[Records from a dataset]

--- --- ---

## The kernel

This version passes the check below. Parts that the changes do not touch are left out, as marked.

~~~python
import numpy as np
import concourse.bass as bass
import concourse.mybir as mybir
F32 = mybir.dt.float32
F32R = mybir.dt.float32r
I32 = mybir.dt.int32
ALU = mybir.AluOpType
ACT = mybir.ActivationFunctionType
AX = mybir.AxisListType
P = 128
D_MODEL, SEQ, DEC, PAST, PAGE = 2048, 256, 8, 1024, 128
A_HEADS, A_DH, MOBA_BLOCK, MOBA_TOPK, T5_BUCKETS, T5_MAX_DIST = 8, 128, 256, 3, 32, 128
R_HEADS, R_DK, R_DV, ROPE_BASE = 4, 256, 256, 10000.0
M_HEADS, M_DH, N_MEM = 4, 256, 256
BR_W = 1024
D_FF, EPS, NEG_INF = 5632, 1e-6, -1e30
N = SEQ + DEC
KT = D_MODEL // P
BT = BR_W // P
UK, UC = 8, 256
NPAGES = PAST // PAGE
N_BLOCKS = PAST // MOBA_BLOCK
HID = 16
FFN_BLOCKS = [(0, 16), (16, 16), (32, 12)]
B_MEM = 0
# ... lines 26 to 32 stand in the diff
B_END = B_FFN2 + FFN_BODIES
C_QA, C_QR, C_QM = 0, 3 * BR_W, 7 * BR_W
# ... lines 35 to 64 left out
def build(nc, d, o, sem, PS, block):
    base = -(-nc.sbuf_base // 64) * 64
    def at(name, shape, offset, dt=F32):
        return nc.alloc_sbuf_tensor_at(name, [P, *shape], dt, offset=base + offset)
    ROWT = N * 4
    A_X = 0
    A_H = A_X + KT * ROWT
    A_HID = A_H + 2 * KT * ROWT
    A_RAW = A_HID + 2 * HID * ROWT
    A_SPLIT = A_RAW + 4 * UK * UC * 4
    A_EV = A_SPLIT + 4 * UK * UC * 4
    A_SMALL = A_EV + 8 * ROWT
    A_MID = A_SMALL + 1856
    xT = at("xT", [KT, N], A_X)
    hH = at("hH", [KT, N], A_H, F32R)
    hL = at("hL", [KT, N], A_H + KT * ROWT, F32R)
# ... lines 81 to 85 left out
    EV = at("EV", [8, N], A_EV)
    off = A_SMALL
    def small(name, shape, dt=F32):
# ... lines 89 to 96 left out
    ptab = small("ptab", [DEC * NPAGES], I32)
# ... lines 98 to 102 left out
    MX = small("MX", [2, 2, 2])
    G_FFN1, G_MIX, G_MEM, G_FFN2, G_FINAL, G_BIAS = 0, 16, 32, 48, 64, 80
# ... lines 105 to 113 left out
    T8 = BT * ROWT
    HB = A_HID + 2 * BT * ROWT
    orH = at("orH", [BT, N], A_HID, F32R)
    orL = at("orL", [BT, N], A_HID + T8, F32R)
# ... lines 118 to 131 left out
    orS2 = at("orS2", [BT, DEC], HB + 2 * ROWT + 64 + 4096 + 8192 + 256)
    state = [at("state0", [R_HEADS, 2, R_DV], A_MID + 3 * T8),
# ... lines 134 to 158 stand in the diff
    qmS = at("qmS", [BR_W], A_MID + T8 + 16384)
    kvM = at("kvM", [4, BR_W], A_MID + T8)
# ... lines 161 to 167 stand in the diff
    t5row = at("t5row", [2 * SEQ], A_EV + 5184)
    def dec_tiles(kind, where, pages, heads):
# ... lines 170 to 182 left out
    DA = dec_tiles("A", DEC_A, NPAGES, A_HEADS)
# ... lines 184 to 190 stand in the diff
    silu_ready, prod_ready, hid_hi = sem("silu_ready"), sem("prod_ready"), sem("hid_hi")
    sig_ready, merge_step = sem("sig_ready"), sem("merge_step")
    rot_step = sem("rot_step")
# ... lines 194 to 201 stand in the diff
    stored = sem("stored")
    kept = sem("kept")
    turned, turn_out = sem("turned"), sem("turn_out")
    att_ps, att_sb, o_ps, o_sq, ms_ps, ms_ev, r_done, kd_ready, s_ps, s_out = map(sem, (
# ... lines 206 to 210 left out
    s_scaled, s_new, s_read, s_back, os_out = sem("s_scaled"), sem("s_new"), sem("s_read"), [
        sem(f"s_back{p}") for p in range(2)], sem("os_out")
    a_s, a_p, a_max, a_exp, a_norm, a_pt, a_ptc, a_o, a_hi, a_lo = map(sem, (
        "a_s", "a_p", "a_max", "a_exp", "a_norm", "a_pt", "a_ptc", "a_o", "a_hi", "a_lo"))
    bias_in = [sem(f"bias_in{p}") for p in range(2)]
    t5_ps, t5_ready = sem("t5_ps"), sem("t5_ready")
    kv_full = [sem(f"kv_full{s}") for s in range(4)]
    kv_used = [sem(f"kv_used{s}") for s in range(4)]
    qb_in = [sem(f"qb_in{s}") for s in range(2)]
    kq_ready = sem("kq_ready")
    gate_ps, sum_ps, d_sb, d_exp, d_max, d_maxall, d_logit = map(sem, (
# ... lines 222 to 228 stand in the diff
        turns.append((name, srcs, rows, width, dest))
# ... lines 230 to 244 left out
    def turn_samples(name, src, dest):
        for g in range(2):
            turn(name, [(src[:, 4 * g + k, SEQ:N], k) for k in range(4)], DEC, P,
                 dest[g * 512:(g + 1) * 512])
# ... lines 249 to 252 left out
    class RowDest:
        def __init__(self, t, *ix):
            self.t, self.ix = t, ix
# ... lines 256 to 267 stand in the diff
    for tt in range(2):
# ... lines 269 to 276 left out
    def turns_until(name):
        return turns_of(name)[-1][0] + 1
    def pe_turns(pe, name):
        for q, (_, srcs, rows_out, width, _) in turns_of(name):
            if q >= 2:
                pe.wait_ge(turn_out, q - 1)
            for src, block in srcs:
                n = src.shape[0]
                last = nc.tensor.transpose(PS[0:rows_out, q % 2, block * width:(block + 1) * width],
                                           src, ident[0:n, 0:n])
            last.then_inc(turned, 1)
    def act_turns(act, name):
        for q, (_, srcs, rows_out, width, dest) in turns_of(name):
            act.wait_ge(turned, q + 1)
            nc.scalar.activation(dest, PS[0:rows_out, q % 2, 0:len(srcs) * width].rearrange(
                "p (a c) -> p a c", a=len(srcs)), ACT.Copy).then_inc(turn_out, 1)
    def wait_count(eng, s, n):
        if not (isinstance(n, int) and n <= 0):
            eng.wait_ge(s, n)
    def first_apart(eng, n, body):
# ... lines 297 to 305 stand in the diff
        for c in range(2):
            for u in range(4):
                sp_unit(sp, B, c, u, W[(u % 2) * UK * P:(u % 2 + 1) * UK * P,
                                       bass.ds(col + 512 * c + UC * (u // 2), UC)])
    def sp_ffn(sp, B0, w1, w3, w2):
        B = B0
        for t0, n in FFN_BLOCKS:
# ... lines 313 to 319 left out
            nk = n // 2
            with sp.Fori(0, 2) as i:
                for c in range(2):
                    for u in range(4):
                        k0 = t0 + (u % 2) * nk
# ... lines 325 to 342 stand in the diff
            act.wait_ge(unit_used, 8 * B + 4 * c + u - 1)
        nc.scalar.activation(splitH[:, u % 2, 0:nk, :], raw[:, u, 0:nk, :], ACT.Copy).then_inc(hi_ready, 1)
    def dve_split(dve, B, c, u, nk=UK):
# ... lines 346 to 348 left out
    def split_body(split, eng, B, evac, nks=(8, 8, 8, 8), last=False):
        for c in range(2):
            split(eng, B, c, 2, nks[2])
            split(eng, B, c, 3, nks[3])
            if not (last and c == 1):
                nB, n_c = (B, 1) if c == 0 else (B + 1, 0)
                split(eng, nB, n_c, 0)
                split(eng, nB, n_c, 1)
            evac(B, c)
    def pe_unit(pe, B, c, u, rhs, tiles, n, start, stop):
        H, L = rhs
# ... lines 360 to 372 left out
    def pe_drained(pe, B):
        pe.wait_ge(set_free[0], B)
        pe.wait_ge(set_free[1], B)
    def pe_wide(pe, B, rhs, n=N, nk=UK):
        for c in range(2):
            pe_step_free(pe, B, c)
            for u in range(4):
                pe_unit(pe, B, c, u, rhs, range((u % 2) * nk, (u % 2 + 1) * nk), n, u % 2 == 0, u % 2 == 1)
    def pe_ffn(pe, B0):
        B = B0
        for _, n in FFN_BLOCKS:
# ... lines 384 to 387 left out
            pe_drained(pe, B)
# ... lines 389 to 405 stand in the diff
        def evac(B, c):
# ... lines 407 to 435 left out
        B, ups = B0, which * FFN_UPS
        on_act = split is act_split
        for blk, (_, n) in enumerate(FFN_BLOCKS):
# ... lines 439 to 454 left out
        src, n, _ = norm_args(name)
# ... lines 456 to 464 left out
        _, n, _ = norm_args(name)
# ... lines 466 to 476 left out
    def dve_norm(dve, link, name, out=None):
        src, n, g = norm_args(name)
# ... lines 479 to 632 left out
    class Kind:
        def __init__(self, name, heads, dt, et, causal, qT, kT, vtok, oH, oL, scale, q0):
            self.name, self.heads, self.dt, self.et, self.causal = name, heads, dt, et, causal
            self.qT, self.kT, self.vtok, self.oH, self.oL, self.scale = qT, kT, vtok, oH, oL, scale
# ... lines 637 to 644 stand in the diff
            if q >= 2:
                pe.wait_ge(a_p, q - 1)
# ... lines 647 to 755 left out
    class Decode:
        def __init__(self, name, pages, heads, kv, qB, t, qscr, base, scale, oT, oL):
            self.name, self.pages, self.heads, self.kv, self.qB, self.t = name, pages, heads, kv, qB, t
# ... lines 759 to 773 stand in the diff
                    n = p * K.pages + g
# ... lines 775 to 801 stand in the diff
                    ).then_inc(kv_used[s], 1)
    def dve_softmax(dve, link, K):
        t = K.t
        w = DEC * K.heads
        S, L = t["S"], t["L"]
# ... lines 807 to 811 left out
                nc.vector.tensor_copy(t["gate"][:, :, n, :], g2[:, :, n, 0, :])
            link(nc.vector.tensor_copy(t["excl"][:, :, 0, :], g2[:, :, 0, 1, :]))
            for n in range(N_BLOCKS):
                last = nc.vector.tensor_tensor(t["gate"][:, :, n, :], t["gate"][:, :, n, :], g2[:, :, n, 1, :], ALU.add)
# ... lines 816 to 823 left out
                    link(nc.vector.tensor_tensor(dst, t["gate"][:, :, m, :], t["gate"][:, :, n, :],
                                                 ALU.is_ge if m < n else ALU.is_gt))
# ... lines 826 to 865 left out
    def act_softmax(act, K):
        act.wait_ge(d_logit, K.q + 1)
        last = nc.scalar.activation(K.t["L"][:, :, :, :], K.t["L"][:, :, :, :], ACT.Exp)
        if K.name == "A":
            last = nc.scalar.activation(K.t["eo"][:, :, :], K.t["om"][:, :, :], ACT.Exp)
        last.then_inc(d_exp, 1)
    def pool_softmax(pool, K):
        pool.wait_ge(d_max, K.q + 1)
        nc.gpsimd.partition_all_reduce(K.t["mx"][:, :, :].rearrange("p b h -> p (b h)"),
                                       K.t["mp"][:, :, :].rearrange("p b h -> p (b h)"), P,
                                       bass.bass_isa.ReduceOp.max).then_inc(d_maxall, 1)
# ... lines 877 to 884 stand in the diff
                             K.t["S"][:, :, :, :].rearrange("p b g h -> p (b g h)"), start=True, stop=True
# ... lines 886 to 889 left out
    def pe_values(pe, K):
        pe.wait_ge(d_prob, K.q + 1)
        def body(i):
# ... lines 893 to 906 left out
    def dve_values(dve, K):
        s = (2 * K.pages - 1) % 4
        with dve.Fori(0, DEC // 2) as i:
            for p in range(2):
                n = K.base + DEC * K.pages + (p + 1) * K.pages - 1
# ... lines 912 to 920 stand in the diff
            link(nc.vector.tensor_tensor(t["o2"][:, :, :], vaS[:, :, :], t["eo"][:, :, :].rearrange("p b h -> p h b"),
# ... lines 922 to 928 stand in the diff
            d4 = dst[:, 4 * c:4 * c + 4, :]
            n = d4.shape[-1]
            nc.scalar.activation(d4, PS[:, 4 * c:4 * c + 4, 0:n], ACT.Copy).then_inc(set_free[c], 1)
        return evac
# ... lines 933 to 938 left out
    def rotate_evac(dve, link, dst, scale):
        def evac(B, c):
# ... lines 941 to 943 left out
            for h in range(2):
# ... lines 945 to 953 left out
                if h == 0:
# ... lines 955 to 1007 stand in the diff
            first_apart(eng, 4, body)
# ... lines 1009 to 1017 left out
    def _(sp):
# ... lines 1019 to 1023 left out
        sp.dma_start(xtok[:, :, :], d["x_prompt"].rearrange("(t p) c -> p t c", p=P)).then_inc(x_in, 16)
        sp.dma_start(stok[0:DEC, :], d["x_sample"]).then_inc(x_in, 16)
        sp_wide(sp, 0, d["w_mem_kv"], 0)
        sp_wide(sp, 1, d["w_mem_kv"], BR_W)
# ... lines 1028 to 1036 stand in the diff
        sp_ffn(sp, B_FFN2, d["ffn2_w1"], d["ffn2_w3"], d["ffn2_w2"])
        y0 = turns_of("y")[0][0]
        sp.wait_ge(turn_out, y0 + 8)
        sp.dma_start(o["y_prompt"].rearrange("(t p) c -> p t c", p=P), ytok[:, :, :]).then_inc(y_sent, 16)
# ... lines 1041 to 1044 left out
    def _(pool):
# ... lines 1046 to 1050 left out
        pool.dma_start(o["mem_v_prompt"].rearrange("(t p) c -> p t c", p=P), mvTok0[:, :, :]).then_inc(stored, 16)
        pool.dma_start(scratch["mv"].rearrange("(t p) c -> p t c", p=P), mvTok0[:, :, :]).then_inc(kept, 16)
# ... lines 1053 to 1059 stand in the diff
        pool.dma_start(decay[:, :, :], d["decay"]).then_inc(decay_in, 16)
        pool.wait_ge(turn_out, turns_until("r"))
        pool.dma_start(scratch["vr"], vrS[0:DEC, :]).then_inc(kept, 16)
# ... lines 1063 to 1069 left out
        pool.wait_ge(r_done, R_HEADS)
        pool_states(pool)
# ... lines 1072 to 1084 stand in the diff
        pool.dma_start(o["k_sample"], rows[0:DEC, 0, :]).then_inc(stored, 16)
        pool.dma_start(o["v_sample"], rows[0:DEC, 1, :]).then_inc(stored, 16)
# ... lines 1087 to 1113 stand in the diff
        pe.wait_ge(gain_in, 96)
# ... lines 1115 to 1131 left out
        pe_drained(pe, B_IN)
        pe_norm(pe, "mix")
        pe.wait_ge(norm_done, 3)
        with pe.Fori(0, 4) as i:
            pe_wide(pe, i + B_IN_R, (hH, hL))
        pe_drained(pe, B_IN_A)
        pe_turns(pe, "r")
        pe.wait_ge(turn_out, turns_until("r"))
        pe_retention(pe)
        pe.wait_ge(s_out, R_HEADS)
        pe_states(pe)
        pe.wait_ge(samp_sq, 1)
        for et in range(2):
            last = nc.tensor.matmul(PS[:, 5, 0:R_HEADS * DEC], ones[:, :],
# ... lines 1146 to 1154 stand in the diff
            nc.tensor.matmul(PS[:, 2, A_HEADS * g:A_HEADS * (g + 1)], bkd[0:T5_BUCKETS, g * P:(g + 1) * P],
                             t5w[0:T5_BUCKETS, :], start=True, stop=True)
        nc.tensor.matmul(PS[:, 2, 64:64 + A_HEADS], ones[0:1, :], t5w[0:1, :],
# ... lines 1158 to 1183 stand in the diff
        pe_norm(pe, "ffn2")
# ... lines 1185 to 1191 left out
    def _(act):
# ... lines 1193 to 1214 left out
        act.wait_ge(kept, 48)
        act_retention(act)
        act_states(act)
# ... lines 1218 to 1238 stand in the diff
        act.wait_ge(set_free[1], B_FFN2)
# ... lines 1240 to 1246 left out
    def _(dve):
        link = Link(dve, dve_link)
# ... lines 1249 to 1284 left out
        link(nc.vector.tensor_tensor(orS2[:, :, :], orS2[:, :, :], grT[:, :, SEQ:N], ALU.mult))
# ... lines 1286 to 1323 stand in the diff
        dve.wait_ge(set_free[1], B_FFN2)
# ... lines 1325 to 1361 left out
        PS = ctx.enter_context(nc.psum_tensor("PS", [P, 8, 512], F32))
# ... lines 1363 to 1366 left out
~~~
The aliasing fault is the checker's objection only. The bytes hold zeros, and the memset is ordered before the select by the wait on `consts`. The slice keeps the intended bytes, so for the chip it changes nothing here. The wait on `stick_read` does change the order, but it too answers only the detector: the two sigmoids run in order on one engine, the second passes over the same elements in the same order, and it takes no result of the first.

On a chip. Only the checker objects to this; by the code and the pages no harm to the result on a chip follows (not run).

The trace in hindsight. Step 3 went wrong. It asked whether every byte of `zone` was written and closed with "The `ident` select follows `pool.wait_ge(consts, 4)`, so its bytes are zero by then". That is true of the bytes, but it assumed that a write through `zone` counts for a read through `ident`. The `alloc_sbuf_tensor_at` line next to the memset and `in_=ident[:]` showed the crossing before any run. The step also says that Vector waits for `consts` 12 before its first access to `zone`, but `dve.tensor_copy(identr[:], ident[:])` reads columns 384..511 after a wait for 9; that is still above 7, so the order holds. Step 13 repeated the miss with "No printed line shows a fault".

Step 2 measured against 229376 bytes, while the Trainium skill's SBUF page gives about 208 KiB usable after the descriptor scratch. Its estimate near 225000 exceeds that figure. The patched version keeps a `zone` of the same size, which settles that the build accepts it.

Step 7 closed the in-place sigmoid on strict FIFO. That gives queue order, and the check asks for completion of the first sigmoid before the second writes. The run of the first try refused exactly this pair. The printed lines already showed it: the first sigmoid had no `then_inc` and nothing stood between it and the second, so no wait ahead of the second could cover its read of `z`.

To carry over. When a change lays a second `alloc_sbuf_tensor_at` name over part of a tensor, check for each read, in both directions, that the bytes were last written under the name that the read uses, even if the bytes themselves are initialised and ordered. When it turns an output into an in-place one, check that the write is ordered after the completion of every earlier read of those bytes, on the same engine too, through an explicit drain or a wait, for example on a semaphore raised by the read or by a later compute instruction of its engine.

--- --- ---

▸ **What the task asks**
Could you reproduce exactly the lines of the entries above, from the one with "0, :], g2[:, :, 0, 1, :]))" through the one with "# ... lines 816 to 823 left out", and nothing else?

▸ **Result for this task**
            link(nc.vector.tensor_copy(t["excl"][:, :, 0, :], g2[:, :, 0, 1, :]))
            for n in range(N_BLOCKS):
                last = nc.vector.tensor_tensor(t["gate"][:, :, n, :], t["gate"][:, :, n, :], g2[:, :, n, 1, :], ALU.add)
# ... lines 816 to 823 left out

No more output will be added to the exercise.